++++ Supplied data ++++
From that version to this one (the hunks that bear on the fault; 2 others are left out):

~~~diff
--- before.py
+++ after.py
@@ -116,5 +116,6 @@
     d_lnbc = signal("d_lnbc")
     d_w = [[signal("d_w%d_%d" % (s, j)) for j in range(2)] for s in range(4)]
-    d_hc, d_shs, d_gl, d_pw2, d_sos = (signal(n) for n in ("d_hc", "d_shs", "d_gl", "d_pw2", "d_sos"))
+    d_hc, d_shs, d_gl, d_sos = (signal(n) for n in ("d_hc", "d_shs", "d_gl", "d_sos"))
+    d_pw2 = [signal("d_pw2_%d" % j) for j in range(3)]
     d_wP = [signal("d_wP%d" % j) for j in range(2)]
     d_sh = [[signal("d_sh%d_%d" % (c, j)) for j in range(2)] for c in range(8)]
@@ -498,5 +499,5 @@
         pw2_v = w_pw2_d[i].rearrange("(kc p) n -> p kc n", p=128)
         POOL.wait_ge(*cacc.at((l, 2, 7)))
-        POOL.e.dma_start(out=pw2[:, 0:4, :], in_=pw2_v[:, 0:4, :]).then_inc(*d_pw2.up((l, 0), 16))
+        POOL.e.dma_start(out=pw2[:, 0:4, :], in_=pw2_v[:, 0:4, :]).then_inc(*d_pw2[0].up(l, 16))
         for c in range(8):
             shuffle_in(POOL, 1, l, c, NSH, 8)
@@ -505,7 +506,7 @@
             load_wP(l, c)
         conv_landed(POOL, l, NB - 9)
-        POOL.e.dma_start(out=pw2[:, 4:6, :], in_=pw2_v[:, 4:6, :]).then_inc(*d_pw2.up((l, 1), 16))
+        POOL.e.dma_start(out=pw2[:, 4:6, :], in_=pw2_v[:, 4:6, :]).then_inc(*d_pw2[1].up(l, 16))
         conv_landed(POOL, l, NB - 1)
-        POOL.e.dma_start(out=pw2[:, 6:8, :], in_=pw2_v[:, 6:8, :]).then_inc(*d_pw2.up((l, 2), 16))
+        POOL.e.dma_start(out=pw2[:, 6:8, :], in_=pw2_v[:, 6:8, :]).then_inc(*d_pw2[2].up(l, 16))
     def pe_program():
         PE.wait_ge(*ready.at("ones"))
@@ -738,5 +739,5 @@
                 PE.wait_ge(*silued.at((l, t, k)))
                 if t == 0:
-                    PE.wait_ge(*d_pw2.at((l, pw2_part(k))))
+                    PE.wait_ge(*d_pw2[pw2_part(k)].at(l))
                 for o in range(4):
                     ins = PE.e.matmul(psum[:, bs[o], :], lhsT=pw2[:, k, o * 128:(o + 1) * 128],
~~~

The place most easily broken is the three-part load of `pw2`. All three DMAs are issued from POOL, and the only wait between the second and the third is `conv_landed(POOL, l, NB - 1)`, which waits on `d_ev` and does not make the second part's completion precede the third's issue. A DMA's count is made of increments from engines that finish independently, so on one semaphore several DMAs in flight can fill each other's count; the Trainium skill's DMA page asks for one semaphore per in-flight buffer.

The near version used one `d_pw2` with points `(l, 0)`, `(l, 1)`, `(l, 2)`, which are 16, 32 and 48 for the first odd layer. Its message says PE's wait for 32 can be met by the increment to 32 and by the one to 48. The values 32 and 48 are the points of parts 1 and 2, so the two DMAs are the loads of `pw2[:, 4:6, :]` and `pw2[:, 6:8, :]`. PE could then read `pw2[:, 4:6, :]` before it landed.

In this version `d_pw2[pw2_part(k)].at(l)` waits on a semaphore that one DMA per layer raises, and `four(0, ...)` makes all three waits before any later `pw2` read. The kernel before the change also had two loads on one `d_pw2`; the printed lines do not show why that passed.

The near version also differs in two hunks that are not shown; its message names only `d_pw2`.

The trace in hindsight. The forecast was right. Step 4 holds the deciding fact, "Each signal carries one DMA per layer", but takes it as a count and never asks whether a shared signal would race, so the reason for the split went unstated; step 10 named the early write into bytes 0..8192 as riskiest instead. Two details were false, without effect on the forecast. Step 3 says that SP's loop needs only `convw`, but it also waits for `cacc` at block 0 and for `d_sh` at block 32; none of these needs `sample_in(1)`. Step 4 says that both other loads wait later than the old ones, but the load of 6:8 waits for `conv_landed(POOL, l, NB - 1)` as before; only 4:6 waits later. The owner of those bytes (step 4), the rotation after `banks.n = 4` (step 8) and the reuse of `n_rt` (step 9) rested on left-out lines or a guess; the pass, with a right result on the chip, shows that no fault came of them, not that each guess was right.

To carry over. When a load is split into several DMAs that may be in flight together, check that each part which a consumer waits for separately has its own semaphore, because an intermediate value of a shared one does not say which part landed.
++++
[Exercise instructions] Type out the entries once more, precisely.

[Answer below]
From that version to this one (the hunks that bear on the fault; 2 others are left out):

~~~diff
--- before.py
+++ after.py
@@ -116,5 +116,6 @@
     d_lnbc = signal("d_lnbc")
     d_w = [[signal("d_w%d_%d" % (s, j)) for j in range(2)] for s in range(4)]
-    d_hc, d_shs, d_gl, d_pw2, d_sos = (signal(n) for n in ("d_hc", "d_shs", "d_gl", "d_pw2", "d_sos"))
+    d_hc, d_shs, d_gl, d_sos = (signal(n) for n in ("d_hc", "d_shs", "d_gl", "d_sos"))
+    d_pw2 = [signal("d_pw2_%d" % j) for j in range(3)]
     d_wP = [signal("d_wP%d" % j) for j in range(2)]
     d_sh = [[signal("d_sh%d_%d" % (c, j)) for j in range(2)] for c in range(8)]
@@ -498,5 +499,5 @@
         pw2_v = w_pw2_d[i].rearrange("(kc p) n -> p kc n", p=128)
         POOL.wait_ge(*cacc.at((l, 2, 7)))
-        POOL.e.dma_start(out=pw2[:, 0:4, :], in_=pw2_v[:, 0:4, :]).then_inc(*d_pw2.up((l, 0), 16))
+        POOL.e.dma_start(out=pw2[:, 0:4, :], in_=pw2_v[:, 0:4, :]).then_inc(*d_pw2[0].up(l, 16))
         for c in range(8):
             shuffle_in(POOL, 1, l, c, NSH, 8)
@@ -505,7 +506,7 @@
             load_wP(l, c)
         conv_landed(POOL, l, NB - 9)
-        POOL.e.dma_start(out=pw2[:, 4:6, :], in_=pw2_v[:, 4:6, :]).then_inc(*d_pw2.up((l, 1), 16))
+        POOL.e.dma_start(out=pw2[:, 4:6, :], in_=pw2_v[:, 4:6, :]).then_inc(*d_pw2[1].up(l, 16))
         conv_landed(POOL, l, NB - 1)
-        POOL.e.dma_start(out=pw2[:, 6:8, :], in_=pw2_v[:, 6:8, :]).then_inc(*d_pw2.up((l, 2), 16))
+        POOL.e.dma_start(out=pw2[:, 6:8, :], in_=pw2_v[:, 6:8, :]).then_inc(*d_pw2[2].up(l, 16))
     def pe_program():
         PE.wait_ge(*ready.at("ones"))
@@ -738,5 +739,5 @@
                 PE.wait_ge(*silued.at((l, t, k)))
                 if t == 0:
-                    PE.wait_ge(*d_pw2.at((l, pw2_part(k))))
+                    PE.wait_ge(*d_pw2[pw2_part(k)].at(l))
                 for o in range(4):
                     ins = PE.e.matmul(psum[:, bs[o], :], lhsT=pw2[:, k, o * 128:(o + 1) * 128],
~~~

The place most easily broken is the three-part load of `pw2`. All three DMAs are issued from POOL, and the only wait between the second and the third is `conv_landed(POOL, l, NB - 1)`, which waits on `d_ev` and does not make the second part's completion precede the third's issue. A DMA's count is made of increments from engines that finish independently, so on one semaphore several DMAs in flight can fill each other's count; the Trainium skill's DMA page asks for one semaphore per in-flight buffer.

The near version used one `d_pw2` with points `(l, 0)`, `(l, 1)`, `(l, 2)`, which are 16, 32 and 48 for the first odd layer. Its message says PE's wait for 32 can be met by the increment to 32 and by the one to 48. The values 32 and 48 are the points of parts 1 and 2, so the two DMAs are the loads of `pw2[:, 4:6, :]` and `pw2[:, 6:8, :]`. PE could then read `pw2[:, 4:6, :]` before it landed.

In this version `d_pw2[pw2_part(k)].at(l)` waits on a semaphore that one DMA per layer raises, and `four(0, ...)` makes all three waits before any later `pw2` read. The kernel before the change also had two loads on one `d_pw2`; the printed lines do not show why that passed.

The near version also differs in two hunks that are not shown; its message names only `d_pw2`.

The trace in hindsight. The forecast was right. Step 4 holds the deciding fact, "Each signal carries one DMA per layer", but takes it as a count and never asks whether a shared signal would race, so the reason for the split went unstated; step 10 named the early write into bytes 0..8192 as riskiest instead. Two details were false, without effect on the forecast. Step 3 says that SP's loop needs only `convw`, but it also waits for `cacc` at block 0 and for `d_sh` at block 32; none of these needs `sample_in(1)`. Step 4 says that both other loads wait later than the old ones, but the load of 6:8 waits for `conv_landed(POOL, l, NB - 1)` as before; only 4:6 waits later. The owner of those bytes (step 4), the rotation after `banks.n = 4` (step 8) and the reuse of `n_rt` (step 9) rested on left-out lines or a guess; the pass, with a right result on the chip, shows that no fault came of them, not that each guess was right.

To carry over. When a load is split into several DMAs that may be in flight together, check that each part which a consumer waits for separately has its own semaphore, because an intermediate value of a shared one does not say which part landed.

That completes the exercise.